§ WHAT YOU NEED TO DO
Search term "span": please copy every line of the records below that contains it.
====== EXTRACTED INFORMATION
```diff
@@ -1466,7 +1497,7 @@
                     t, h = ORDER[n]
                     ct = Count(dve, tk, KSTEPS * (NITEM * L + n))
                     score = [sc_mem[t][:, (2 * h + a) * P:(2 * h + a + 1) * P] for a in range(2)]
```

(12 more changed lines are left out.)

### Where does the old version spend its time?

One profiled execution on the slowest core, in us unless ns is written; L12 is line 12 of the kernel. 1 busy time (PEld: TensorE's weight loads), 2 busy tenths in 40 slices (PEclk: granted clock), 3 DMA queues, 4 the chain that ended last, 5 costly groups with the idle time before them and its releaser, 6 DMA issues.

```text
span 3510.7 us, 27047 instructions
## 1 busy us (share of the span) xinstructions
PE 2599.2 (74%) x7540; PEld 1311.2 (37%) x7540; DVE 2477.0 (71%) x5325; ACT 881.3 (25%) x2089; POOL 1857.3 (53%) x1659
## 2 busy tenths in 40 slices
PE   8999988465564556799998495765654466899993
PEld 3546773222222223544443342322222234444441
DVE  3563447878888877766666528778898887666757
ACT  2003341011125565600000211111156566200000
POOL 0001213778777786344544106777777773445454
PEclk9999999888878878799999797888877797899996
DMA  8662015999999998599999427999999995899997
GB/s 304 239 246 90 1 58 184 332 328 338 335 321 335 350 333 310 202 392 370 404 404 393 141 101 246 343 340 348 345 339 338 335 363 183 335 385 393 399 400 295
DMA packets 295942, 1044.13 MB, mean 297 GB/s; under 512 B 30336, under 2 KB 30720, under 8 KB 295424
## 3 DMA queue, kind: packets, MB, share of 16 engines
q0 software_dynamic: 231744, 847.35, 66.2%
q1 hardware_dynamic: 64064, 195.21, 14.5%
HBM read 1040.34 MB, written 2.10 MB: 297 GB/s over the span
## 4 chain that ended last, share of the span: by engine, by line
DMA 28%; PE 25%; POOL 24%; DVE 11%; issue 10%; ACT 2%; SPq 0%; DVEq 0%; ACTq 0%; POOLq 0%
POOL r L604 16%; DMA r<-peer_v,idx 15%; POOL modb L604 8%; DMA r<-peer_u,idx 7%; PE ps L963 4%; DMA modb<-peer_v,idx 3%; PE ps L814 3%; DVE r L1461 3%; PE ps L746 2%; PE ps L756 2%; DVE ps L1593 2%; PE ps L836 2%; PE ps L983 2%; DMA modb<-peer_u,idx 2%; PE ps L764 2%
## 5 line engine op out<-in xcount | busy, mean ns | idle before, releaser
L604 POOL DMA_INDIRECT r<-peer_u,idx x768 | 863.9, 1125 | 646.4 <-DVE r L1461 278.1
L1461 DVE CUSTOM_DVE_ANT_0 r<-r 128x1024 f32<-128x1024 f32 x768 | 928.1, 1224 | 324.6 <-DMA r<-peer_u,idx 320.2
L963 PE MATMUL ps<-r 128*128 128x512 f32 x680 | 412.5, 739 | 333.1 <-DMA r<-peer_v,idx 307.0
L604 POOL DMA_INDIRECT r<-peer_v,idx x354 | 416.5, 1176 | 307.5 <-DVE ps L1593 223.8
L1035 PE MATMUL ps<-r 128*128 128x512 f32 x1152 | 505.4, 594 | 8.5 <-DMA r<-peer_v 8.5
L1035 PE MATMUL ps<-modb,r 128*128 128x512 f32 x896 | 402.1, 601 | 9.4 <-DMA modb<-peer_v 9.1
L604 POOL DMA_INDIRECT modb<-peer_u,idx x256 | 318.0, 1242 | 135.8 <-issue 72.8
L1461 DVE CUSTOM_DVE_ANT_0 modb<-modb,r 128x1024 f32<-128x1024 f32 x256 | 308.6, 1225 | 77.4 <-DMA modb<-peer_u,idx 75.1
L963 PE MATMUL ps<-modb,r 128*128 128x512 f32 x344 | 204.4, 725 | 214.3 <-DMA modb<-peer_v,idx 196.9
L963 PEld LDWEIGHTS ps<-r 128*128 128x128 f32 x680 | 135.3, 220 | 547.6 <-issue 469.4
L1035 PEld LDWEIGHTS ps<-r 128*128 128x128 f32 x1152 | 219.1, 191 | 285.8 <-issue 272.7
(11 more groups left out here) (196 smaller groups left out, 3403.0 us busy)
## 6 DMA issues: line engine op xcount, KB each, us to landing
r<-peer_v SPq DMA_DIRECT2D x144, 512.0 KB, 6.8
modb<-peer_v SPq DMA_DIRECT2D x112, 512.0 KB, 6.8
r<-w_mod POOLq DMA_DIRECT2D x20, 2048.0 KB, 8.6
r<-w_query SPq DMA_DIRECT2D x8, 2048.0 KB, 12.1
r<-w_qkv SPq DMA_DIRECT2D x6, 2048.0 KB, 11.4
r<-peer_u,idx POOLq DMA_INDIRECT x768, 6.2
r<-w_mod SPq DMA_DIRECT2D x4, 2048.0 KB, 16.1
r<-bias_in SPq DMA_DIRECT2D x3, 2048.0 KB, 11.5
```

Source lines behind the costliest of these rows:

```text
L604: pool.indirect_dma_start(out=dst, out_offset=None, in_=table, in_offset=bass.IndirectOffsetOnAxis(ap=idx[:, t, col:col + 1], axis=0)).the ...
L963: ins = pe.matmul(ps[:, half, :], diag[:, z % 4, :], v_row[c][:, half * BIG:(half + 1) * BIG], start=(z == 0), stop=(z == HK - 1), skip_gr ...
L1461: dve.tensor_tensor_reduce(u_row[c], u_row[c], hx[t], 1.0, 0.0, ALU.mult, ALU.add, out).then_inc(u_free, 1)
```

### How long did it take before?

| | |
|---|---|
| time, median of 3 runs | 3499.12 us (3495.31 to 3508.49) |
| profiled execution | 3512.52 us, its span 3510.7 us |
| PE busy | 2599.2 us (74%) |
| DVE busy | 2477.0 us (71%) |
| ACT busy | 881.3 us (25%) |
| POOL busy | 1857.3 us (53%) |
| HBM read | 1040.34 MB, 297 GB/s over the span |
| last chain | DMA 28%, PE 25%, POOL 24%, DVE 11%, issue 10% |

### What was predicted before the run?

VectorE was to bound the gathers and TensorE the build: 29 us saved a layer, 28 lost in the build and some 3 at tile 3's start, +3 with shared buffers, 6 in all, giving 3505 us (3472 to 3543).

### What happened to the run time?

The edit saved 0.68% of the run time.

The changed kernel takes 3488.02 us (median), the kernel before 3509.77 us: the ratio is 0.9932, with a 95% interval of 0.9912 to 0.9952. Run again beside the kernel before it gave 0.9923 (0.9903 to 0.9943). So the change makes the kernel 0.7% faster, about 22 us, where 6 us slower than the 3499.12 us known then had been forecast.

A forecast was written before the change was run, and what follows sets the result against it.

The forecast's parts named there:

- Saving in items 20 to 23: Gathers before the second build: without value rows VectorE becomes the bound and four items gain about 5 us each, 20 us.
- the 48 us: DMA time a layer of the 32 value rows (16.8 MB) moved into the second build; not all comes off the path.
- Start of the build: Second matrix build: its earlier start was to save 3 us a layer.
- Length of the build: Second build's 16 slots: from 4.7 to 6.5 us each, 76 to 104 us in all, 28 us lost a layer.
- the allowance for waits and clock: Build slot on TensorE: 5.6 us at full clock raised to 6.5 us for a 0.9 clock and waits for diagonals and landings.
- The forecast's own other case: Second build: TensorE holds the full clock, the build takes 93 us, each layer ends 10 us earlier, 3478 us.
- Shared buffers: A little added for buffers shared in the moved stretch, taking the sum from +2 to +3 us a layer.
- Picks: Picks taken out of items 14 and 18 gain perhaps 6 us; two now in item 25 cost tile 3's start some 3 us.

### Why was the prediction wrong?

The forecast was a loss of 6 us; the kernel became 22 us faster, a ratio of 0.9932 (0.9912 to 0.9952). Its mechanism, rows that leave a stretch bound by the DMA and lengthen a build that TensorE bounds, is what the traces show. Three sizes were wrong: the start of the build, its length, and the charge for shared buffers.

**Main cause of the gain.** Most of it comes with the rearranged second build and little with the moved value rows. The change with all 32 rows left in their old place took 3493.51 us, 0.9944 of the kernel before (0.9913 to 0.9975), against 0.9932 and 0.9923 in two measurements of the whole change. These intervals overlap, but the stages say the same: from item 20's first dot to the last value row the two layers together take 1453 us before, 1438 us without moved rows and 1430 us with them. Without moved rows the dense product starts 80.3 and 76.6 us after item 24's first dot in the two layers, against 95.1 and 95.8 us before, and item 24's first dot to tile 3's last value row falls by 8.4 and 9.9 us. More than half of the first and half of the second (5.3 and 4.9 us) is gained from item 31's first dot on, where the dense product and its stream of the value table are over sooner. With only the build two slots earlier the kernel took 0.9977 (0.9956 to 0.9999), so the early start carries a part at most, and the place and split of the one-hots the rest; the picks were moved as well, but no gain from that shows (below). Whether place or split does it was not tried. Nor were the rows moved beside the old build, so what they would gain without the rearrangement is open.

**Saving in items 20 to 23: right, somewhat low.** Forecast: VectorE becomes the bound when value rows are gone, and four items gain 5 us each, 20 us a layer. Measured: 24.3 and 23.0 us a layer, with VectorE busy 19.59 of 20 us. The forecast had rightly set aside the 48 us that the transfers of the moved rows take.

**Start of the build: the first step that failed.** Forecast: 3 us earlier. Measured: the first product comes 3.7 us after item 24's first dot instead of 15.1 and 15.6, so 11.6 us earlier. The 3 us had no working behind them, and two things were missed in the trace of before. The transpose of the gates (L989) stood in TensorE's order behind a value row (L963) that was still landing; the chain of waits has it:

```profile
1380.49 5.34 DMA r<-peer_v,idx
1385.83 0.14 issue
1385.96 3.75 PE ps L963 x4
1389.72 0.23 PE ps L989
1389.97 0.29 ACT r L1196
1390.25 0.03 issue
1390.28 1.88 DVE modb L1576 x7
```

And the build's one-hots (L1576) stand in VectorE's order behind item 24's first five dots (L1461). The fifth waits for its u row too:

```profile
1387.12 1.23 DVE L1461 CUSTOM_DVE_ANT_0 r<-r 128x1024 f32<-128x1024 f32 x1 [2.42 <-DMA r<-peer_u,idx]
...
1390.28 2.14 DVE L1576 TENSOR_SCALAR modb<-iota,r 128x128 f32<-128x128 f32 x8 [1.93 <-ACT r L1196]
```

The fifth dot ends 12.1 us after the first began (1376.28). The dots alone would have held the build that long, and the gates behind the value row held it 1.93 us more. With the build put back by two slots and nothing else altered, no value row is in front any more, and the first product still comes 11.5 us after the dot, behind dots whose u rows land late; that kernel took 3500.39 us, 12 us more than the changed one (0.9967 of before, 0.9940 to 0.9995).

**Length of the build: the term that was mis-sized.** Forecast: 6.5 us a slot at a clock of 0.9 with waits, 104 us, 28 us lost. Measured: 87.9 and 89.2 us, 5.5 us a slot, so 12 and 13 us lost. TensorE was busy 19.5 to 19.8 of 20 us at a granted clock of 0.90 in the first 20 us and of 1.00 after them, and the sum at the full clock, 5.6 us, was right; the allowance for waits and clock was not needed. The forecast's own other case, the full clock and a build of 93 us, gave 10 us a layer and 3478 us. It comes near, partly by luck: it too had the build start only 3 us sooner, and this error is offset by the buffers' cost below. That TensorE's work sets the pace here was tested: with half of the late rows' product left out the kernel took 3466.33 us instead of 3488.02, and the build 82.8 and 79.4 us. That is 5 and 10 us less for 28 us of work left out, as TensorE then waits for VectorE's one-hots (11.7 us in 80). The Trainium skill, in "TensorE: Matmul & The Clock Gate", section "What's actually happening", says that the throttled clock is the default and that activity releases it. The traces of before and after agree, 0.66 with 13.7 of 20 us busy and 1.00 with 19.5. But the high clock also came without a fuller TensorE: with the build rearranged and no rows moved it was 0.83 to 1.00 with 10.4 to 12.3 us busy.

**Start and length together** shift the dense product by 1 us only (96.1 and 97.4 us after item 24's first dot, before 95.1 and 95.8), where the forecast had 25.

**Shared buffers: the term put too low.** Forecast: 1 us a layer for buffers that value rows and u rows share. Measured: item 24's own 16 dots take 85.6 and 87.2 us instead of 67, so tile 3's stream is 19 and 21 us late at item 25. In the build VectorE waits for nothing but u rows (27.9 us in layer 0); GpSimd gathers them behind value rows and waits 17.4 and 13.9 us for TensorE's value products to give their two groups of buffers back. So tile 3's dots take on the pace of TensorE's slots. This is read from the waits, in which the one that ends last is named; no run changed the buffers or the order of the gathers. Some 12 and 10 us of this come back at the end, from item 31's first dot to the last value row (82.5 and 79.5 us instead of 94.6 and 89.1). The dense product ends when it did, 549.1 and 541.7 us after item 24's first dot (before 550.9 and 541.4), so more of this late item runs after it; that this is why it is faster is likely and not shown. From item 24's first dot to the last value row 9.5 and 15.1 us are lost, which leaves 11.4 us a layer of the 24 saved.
============
§ WRITTEN ANSWER
span 3510.7 us, 27047 instructions
## 1 busy us (share of the span) xinstructions
HBM read 1040.34 MB, written 2.10 MB: 297 GB/s over the span
## 4 chain that ended last, share of the span: by engine, by line
| profiled execution | 3512.52 us, its span 3510.7 us |
| HBM read | 1040.34 MB, 297 GB/s over the span |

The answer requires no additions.